Dataset content section start
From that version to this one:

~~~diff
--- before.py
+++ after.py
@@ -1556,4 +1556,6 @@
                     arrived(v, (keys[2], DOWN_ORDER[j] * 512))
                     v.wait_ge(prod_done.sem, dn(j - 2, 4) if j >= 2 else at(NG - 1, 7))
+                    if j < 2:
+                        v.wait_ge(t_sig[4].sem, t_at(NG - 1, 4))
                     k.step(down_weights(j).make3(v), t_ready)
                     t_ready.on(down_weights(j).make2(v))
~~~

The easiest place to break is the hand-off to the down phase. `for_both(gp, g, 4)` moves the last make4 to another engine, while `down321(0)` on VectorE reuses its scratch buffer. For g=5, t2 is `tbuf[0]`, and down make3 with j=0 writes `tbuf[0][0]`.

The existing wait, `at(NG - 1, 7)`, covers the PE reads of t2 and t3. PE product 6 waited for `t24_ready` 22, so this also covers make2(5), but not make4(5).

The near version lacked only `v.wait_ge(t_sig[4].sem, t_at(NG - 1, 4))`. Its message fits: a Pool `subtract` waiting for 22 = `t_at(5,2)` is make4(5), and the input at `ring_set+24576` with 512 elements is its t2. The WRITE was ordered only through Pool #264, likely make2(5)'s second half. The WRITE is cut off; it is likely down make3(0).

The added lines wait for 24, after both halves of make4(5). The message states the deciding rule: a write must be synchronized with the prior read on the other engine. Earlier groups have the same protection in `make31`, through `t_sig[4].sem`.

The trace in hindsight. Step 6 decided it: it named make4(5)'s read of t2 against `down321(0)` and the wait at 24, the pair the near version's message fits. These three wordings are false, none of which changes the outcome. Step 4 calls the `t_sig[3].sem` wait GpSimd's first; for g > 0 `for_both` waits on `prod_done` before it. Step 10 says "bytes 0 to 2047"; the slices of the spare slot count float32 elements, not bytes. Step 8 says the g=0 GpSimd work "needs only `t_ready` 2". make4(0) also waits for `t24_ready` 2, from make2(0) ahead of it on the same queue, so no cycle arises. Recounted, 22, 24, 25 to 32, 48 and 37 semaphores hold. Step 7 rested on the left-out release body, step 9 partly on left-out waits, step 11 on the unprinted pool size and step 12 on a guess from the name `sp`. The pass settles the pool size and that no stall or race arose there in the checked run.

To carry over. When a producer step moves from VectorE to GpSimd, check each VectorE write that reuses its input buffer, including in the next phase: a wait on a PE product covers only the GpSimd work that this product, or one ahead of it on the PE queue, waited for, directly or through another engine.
Dataset content section end
> _Requirement_: Read through the records above and copy the lines that contain "after".

> _Expected answer_:
+++ after.py
The added lines wait for 24, after both halves of make4(5). The message states the deciding rule: a write must be synchronized with the prior read on the other engine. Earlier groups have the same protection in `make31`, through `t_sig[4].sem`.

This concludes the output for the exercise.